● **Information given**:
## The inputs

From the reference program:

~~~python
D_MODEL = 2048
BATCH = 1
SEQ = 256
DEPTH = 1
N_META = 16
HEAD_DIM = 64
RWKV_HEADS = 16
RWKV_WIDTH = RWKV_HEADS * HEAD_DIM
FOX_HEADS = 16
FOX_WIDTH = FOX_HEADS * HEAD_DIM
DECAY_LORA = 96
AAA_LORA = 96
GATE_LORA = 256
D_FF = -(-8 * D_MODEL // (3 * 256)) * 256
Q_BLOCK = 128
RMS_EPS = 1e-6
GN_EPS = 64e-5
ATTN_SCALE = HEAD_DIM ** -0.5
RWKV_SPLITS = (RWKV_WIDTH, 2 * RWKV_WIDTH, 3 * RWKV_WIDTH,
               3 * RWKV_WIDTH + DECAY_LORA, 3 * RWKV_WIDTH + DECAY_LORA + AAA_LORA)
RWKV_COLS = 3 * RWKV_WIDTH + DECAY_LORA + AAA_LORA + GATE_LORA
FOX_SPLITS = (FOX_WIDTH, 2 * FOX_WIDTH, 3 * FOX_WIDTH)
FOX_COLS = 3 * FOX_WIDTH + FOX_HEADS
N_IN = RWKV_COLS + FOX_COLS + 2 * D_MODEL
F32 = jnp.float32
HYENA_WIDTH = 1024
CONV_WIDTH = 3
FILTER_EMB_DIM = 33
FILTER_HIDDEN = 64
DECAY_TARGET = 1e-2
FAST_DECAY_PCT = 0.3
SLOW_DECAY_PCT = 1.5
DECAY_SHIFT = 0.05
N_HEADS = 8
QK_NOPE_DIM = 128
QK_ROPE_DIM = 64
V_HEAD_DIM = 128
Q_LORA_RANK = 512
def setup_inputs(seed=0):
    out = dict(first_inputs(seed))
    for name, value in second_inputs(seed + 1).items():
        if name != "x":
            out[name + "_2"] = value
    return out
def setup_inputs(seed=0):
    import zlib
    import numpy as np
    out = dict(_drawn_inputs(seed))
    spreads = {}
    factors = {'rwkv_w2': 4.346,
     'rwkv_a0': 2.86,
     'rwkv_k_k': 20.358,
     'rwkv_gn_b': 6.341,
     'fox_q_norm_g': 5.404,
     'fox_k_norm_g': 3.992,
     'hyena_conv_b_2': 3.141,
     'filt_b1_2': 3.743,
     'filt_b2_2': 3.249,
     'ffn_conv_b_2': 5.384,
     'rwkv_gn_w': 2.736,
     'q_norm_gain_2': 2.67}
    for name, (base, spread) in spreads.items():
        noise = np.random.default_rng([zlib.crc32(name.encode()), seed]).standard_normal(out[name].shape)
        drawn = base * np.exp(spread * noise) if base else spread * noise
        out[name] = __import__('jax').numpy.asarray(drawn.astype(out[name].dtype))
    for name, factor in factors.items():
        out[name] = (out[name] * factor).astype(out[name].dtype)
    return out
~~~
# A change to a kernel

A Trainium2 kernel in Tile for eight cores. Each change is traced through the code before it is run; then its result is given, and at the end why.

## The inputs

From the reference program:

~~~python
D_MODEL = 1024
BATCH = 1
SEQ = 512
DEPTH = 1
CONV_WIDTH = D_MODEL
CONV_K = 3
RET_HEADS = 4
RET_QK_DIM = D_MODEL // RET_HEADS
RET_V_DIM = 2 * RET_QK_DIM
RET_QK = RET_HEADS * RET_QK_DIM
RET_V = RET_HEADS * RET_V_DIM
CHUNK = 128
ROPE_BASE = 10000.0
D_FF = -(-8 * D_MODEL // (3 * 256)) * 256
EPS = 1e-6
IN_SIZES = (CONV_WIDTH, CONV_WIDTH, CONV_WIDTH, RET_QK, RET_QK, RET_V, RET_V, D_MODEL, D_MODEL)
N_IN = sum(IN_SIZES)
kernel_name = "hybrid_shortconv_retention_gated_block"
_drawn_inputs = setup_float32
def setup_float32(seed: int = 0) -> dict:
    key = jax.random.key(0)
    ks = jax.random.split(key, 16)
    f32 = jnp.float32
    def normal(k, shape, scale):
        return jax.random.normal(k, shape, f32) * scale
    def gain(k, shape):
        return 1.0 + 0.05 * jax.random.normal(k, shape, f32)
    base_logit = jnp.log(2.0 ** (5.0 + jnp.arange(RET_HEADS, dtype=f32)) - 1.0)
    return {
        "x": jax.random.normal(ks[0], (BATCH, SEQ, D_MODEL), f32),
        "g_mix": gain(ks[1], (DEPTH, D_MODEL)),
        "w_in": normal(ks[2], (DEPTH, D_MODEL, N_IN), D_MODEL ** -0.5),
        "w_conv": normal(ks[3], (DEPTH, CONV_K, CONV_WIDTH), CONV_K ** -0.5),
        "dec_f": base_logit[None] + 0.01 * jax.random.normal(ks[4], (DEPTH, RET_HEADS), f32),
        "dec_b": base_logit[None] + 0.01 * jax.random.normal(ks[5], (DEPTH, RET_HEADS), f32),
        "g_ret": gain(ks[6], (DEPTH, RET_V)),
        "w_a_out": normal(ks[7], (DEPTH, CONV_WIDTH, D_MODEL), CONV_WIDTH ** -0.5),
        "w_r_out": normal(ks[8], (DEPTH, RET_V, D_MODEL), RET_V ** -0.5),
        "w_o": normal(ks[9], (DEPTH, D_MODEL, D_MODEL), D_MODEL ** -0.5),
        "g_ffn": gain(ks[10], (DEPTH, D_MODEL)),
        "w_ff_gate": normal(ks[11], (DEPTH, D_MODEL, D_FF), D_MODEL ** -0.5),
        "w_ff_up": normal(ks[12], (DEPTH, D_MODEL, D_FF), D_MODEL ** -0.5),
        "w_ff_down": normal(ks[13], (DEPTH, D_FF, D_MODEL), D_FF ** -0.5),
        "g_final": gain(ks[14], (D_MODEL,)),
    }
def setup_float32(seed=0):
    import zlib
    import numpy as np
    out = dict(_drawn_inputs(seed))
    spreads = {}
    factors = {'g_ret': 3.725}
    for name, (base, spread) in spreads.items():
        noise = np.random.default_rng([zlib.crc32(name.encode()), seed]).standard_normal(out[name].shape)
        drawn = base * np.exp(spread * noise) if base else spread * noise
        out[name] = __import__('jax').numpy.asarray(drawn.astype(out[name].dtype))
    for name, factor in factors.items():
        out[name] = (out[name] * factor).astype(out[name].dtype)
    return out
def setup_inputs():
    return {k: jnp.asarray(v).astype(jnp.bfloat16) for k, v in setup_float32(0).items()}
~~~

● **Try it**:
All records are to be retyped precisely.

● **Task output**:
## The inputs

From the reference program:

~~~python
D_MODEL = 2048
BATCH = 1
SEQ = 256
DEPTH = 1
N_META = 16
HEAD_DIM = 64
RWKV_HEADS = 16
RWKV_WIDTH = RWKV_HEADS * HEAD_DIM
FOX_HEADS = 16
FOX_WIDTH = FOX_HEADS * HEAD_DIM
DECAY_LORA = 96
AAA_LORA = 96
GATE_LORA = 256
D_FF = -(-8 * D_MODEL // (3 * 256)) * 256
Q_BLOCK = 128
RMS_EPS = 1e-6
GN_EPS = 64e-5
ATTN_SCALE = HEAD_DIM ** -0.5
RWKV_SPLITS = (RWKV_WIDTH, 2 * RWKV_WIDTH, 3 * RWKV_WIDTH,
               3 * RWKV_WIDTH + DECAY_LORA, 3 * RWKV_WIDTH + DECAY_LORA + AAA_LORA)
RWKV_COLS = 3 * RWKV_WIDTH + DECAY_LORA + AAA_LORA + GATE_LORA
FOX_SPLITS = (FOX_WIDTH, 2 * FOX_WIDTH, 3 * FOX_WIDTH)
FOX_COLS = 3 * FOX_WIDTH + FOX_HEADS
N_IN = RWKV_COLS + FOX_COLS + 2 * D_MODEL
F32 = jnp.float32
HYENA_WIDTH = 1024
CONV_WIDTH = 3
FILTER_EMB_DIM = 33
FILTER_HIDDEN = 64
DECAY_TARGET = 1e-2
FAST_DECAY_PCT = 0.3
SLOW_DECAY_PCT = 1.5
DECAY_SHIFT = 0.05
N_HEADS = 8
QK_NOPE_DIM = 128
QK_ROPE_DIM = 64
V_HEAD_DIM = 128
Q_LORA_RANK = 512
def setup_inputs(seed=0):
    out = dict(first_inputs(seed))
    for name, value in second_inputs(seed + 1).items():
        if name != "x":
            out[name + "_2"] = value
    return out
def setup_inputs(seed=0):
    import zlib
    import numpy as np
    out = dict(_drawn_inputs(seed))
    spreads = {}
    factors = {'rwkv_w2': 4.346,
     'rwkv_a0': 2.86,
     'rwkv_k_k': 20.358,
     'rwkv_gn_b': 6.341,
     'fox_q_norm_g': 5.404,
     'fox_k_norm_g': 3.992,
     'hyena_conv_b_2': 3.141,
     'filt_b1_2': 3.743,
     'filt_b2_2': 3.249,
     'ffn_conv_b_2': 5.384,
     'rwkv_gn_w': 2.736,
     'q_norm_gain_2': 2.67}
    for name, (base, spread) in spreads.items():
        noise = np.random.default_rng([zlib.crc32(name.encode()), seed]).standard_normal(out[name].shape)
        drawn = base * np.exp(spread * noise) if base else spread * noise
        out[name] = __import__('jax').numpy.asarray(drawn.astype(out[name].dtype))
    for name, factor in factors.items():
        out[name] = (out[name] * factor).astype(out[name].dtype)
    return out
~~~
# A change to a kernel

A Trainium2 kernel in Tile for eight cores. Each change is traced through the code before it is run; then its result is given, and at the end why.

## The inputs

From the reference program:

~~~python
D_MODEL = 1024
BATCH = 1
SEQ = 512
DEPTH = 1
CONV_WIDTH = D_MODEL
CONV_K = 3
RET_HEADS = 4
RET_QK_DIM = D_MODEL // RET_HEADS
RET_V_DIM = 2 * RET_QK_DIM
RET_QK = RET_HEADS * RET_QK_DIM
RET_V = RET_HEADS * RET_V_DIM
CHUNK = 128
ROPE_BASE = 10000.0
D_FF = -(-8 * D_MODEL // (3 * 256)) * 256
EPS = 1e-6
IN_SIZES = (CONV_WIDTH, CONV_WIDTH, CONV_WIDTH, RET_QK, RET_QK, RET_V, RET_V, D_MODEL, D_MODEL)
N_IN = sum(IN_SIZES)
kernel_name = "hybrid_shortconv_retention_gated_block"
_drawn_inputs = setup_float32
def setup_float32(seed: int = 0) -> dict:
    key = jax.random.key(0)
    ks = jax.random.split(key, 16)
    f32 = jnp.float32
    def normal(k, shape, scale):
        return jax.random.normal(k, shape, f32) * scale
    def gain(k, shape):
        return 1.0 + 0.05 * jax.random.normal(k, shape, f32)
    base_logit = jnp.log(2.0 ** (5.0 + jnp.arange(RET_HEADS, dtype=f32)) - 1.0)
    return {
        "x": jax.random.normal(ks[0], (BATCH, SEQ, D_MODEL), f32),
        "g_mix": gain(ks[1], (DEPTH, D_MODEL)),
        "w_in": normal(ks[2], (DEPTH, D_MODEL, N_IN), D_MODEL ** -0.5),
        "w_conv": normal(ks[3], (DEPTH, CONV_K, CONV_WIDTH), CONV_K ** -0.5),
        "dec_f": base_logit[None] + 0.01 * jax.random.normal(ks[4], (DEPTH, RET_HEADS), f32),
        "dec_b": base_logit[None] + 0.01 * jax.random.normal(ks[5], (DEPTH, RET_HEADS), f32),
        "g_ret": gain(ks[6], (DEPTH, RET_V)),
        "w_a_out": normal(ks[7], (DEPTH, CONV_WIDTH, D_MODEL), CONV_WIDTH ** -0.5),
        "w_r_out": normal(ks[8], (DEPTH, RET_V, D_MODEL), RET_V ** -0.5),
        "w_o": normal(ks[9], (DEPTH, D_MODEL, D_MODEL), D_MODEL ** -0.5),
        "g_ffn": gain(ks[10], (DEPTH, D_MODEL)),
        "w_ff_gate": normal(ks[11], (DEPTH, D_MODEL, D_FF), D_MODEL ** -0.5),
        "w_ff_up": normal(ks[12], (DEPTH, D_MODEL, D_FF), D_MODEL ** -0.5),
        "w_ff_down": normal(ks[13], (DEPTH, D_FF, D_MODEL), D_FF ** -0.5),
        "g_final": gain(ks[14], (D_MODEL,)),
    }
def setup_float32(seed=0):
    import zlib
    import numpy as np
    out = dict(_drawn_inputs(seed))
    spreads = {}
    factors = {'g_ret': 3.725}
    for name, (base, spread) in spreads.items():
        noise = np.random.default_rng([zlib.crc32(name.encode()), seed]).standard_normal(out[name].shape)
        drawn = base * np.exp(spread * noise) if base else spread * noise
        out[name] = __import__('jax').numpy.asarray(drawn.astype(out[name].dtype))
    for name, factor in factors.items():
        out[name] = (out[name] * factor).astype(out[name].dtype)
    return out
def setup_inputs():
    return {k: jnp.asarray(v).astype(jnp.bfloat16) for k, v in setup_float32(0).items()}
~~~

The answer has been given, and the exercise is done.